● What you should do: Lines holding the string "below" are the ones to copy; find them all in the data.

● Supplied entries:
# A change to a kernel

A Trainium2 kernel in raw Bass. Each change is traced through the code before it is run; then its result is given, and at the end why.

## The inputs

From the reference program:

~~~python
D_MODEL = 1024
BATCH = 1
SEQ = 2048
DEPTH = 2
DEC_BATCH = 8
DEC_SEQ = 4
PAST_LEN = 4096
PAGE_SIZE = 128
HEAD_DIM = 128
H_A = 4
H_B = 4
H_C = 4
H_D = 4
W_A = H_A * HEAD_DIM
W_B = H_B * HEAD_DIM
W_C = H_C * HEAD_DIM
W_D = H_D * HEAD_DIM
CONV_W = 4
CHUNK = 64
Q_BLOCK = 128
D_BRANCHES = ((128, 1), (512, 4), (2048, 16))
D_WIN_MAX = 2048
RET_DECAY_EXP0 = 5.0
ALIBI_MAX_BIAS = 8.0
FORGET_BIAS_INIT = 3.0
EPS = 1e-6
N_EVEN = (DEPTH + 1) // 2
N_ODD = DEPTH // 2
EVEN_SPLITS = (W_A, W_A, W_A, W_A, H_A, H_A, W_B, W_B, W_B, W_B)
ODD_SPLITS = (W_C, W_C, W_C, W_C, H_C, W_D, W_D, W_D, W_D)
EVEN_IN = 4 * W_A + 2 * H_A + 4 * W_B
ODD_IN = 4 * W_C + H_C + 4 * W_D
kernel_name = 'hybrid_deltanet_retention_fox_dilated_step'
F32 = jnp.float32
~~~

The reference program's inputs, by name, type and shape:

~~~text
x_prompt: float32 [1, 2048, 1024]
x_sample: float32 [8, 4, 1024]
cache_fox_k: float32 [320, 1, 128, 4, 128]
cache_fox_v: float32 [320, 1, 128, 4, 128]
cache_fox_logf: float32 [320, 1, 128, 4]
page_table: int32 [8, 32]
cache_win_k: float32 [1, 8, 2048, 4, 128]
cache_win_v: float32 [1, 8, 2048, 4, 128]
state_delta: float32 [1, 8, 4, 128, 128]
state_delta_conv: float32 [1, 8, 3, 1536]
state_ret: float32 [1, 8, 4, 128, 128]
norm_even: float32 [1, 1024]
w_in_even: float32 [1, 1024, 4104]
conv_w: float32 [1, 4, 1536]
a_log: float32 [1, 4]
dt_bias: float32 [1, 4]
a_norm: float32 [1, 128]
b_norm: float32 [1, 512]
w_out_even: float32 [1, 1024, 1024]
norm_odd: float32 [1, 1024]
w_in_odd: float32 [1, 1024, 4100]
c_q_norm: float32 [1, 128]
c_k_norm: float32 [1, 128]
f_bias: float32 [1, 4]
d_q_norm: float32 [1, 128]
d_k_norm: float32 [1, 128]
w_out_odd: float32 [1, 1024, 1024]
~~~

--

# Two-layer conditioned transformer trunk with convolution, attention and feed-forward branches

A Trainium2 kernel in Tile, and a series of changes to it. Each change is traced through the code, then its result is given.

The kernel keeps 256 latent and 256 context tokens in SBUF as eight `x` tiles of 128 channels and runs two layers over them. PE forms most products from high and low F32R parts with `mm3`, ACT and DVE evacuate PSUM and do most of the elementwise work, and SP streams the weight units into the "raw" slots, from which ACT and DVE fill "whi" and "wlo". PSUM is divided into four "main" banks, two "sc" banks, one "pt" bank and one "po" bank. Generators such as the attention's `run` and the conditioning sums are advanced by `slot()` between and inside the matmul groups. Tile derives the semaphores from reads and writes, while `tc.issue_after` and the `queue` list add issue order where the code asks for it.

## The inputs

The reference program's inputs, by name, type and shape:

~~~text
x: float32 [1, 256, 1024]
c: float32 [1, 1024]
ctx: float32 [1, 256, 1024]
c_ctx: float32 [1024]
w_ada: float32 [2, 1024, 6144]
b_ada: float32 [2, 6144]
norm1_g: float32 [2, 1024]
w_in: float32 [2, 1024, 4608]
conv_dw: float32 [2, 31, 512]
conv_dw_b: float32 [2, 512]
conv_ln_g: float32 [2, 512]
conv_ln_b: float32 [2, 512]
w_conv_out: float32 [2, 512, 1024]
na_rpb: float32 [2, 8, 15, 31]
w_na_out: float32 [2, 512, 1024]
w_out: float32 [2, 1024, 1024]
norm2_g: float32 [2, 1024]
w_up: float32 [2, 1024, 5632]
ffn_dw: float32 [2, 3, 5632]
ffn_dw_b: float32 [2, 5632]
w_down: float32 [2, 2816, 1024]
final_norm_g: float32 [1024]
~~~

==

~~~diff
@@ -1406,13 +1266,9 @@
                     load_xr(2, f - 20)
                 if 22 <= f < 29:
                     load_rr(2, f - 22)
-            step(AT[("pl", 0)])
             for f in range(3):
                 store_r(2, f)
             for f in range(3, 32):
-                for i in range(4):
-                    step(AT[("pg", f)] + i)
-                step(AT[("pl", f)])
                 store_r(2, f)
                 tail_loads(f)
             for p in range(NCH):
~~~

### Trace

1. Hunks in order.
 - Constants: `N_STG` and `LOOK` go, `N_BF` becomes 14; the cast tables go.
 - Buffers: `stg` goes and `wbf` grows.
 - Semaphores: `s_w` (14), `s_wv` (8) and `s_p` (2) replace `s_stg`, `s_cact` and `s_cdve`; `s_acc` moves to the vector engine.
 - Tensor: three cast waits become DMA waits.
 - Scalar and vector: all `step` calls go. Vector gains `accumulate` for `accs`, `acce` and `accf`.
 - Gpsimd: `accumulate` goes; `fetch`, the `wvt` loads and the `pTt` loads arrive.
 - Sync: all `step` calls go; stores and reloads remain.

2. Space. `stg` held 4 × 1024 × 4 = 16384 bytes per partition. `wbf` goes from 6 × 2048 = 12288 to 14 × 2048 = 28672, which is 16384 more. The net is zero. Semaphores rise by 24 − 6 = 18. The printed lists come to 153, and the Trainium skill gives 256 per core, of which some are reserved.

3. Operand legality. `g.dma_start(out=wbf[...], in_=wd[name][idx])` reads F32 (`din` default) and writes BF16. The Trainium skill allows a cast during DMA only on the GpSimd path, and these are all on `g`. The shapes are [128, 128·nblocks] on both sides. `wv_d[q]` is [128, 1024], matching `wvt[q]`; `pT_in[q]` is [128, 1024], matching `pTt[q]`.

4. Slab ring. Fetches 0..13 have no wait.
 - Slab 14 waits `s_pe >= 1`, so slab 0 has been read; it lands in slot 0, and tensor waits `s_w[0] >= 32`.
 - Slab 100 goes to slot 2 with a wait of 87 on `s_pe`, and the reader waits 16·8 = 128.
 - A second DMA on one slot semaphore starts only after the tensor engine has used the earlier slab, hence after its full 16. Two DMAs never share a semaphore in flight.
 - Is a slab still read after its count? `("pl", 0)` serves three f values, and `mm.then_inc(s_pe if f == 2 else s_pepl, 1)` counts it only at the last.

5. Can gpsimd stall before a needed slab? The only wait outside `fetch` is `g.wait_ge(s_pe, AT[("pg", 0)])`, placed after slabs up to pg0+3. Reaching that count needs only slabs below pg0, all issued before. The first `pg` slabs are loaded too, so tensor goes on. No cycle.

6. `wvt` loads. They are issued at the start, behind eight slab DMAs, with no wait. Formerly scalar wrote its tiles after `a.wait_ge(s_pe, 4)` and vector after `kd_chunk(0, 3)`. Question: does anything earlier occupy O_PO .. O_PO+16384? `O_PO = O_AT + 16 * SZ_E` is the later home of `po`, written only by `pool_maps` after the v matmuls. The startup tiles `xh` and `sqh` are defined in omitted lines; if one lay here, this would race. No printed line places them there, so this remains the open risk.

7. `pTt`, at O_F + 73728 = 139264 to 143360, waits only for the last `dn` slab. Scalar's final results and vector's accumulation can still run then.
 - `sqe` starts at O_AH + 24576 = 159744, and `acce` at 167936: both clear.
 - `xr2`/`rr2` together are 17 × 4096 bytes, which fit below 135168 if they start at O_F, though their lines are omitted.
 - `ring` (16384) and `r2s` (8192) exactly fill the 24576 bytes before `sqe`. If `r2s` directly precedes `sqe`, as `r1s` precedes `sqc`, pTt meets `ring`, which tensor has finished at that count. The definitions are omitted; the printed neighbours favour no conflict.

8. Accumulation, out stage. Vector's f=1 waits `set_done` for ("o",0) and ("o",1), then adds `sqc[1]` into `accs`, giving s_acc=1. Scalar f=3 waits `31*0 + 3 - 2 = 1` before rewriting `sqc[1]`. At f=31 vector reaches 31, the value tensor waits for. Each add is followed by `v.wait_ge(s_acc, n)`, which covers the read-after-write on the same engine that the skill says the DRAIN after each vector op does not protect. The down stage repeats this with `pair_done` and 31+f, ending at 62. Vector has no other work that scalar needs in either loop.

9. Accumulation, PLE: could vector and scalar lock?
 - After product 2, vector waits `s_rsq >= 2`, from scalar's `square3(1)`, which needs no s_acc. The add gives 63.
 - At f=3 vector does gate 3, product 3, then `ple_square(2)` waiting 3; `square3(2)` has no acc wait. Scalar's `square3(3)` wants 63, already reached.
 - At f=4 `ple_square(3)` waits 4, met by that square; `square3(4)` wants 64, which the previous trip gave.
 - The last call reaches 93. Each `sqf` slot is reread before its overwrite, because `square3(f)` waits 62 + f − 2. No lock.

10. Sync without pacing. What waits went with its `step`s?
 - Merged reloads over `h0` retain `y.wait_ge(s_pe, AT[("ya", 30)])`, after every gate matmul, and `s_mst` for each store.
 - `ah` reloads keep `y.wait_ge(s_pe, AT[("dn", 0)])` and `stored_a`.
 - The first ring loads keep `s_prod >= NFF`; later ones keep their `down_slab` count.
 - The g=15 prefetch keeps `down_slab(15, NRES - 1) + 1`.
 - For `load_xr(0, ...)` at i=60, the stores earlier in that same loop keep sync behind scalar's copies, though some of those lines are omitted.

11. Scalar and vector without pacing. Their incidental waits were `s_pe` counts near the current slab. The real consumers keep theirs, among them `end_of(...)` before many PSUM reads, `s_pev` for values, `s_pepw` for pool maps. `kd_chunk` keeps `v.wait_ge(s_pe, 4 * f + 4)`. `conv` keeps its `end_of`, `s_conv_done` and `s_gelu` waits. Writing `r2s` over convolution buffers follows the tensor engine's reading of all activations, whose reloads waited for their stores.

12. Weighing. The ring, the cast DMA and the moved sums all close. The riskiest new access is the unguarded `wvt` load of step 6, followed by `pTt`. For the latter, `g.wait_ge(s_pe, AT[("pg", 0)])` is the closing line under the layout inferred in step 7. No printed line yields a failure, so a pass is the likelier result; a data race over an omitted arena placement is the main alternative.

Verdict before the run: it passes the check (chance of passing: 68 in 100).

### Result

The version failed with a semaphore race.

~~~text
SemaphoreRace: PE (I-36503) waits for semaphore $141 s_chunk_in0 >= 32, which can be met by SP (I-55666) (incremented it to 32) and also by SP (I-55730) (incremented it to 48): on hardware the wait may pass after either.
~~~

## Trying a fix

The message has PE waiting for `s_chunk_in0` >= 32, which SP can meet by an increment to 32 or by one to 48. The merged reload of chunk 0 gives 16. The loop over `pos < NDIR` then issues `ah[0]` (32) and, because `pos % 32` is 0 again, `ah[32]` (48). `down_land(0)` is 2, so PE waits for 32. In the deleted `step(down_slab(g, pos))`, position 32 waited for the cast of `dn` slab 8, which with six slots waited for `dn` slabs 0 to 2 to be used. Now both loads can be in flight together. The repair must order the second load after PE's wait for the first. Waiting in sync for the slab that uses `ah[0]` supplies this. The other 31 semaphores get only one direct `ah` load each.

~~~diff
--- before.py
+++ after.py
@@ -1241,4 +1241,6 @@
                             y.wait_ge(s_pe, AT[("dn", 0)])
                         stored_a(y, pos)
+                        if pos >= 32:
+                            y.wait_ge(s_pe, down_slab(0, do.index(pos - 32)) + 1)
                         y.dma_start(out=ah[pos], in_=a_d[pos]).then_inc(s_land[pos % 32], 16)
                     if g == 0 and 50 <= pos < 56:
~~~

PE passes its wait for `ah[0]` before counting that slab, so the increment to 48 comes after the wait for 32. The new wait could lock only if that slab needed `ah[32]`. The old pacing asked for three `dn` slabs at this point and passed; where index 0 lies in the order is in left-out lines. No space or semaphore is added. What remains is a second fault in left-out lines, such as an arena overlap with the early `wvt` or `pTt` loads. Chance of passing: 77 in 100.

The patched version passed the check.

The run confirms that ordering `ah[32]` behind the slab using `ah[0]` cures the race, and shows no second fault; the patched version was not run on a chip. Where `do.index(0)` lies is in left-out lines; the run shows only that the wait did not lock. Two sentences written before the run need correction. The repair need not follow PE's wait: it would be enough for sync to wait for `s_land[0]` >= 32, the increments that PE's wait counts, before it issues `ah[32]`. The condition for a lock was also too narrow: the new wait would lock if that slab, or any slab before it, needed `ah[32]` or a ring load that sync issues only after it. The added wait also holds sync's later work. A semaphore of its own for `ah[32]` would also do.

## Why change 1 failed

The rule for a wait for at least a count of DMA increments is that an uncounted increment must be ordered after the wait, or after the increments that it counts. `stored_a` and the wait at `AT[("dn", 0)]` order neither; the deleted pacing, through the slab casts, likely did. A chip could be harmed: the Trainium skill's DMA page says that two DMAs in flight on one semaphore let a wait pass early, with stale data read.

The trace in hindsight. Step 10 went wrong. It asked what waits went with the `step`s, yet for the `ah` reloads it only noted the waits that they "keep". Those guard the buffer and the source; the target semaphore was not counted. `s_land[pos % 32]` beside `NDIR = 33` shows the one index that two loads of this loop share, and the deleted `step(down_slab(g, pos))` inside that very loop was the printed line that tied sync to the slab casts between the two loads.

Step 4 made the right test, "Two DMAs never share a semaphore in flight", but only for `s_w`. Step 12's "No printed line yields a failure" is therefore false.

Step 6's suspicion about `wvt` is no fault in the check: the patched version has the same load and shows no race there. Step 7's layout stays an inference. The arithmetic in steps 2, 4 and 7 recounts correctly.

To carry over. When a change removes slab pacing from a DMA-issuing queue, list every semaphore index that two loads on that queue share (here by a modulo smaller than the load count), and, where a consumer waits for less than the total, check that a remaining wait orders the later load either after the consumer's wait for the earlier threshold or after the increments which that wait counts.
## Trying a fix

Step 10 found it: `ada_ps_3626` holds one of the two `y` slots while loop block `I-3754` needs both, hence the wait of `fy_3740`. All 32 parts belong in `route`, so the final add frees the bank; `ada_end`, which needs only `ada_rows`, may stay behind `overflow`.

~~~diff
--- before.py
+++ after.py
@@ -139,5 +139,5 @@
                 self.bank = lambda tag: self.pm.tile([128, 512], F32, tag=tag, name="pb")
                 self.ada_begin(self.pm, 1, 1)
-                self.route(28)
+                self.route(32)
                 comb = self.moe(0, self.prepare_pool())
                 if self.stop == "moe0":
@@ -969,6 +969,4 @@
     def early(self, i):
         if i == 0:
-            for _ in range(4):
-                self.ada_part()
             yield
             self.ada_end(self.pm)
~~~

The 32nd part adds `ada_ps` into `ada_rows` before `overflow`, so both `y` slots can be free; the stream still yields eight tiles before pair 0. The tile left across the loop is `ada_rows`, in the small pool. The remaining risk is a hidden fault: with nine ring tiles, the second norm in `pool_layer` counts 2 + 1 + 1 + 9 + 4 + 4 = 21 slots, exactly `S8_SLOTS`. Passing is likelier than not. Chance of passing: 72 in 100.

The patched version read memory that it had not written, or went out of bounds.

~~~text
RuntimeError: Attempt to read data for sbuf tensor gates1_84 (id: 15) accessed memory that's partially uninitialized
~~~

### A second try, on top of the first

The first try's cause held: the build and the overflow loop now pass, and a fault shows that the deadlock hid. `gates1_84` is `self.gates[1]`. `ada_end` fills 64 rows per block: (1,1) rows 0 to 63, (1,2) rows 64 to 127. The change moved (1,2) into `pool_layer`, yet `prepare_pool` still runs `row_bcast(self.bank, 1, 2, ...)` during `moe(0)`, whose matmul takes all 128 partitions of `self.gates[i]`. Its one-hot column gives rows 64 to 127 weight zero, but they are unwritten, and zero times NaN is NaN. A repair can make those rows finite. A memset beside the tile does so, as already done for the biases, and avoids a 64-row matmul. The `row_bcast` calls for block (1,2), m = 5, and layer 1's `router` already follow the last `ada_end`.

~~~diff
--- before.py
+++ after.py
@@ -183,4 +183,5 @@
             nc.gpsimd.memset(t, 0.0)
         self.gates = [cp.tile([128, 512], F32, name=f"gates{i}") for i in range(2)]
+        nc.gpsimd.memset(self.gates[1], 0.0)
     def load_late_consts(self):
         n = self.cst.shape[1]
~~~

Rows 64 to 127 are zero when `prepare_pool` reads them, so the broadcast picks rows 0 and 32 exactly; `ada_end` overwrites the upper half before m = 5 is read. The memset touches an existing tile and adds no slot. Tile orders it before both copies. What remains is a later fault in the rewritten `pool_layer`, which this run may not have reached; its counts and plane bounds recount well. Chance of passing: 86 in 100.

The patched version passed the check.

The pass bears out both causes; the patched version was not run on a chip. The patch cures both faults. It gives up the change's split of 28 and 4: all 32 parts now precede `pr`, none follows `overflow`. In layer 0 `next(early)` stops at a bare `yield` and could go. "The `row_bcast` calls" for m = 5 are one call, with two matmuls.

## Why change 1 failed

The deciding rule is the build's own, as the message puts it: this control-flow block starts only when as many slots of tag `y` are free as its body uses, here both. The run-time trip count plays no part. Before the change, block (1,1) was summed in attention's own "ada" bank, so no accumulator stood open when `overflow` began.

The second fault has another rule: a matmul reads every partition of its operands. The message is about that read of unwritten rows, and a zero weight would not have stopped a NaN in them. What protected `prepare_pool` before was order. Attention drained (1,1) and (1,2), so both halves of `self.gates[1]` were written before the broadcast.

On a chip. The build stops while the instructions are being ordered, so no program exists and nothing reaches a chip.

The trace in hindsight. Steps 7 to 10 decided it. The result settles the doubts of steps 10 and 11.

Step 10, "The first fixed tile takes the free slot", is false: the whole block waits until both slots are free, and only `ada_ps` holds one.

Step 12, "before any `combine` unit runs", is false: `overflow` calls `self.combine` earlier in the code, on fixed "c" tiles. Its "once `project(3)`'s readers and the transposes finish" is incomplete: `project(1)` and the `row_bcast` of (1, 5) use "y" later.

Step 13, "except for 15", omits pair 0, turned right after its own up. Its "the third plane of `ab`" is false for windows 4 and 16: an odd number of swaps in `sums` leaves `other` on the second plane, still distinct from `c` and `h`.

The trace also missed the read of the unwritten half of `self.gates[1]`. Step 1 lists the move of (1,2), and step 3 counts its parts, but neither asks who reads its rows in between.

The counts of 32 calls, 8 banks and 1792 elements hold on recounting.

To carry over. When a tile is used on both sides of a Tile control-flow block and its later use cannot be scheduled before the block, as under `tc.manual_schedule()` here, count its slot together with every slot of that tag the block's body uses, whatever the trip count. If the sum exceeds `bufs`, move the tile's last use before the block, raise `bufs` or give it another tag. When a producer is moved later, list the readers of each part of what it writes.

● Result:
5. Can gpsimd stall before a needed slab? The only wait outside `fetch` is `g.wait_ge(s_pe, AT[("pg", 0)])`, placed after slabs up to pg0+3. Reaching that count needs only slabs below pg0, all issued before. The first `pg` slabs are loaded too, so tensor goes on. No cycle.
 - `xr2`/`rr2` together are 17 × 4096 bytes, which fit below 135168 if they start at O_F, though their lines are omitted.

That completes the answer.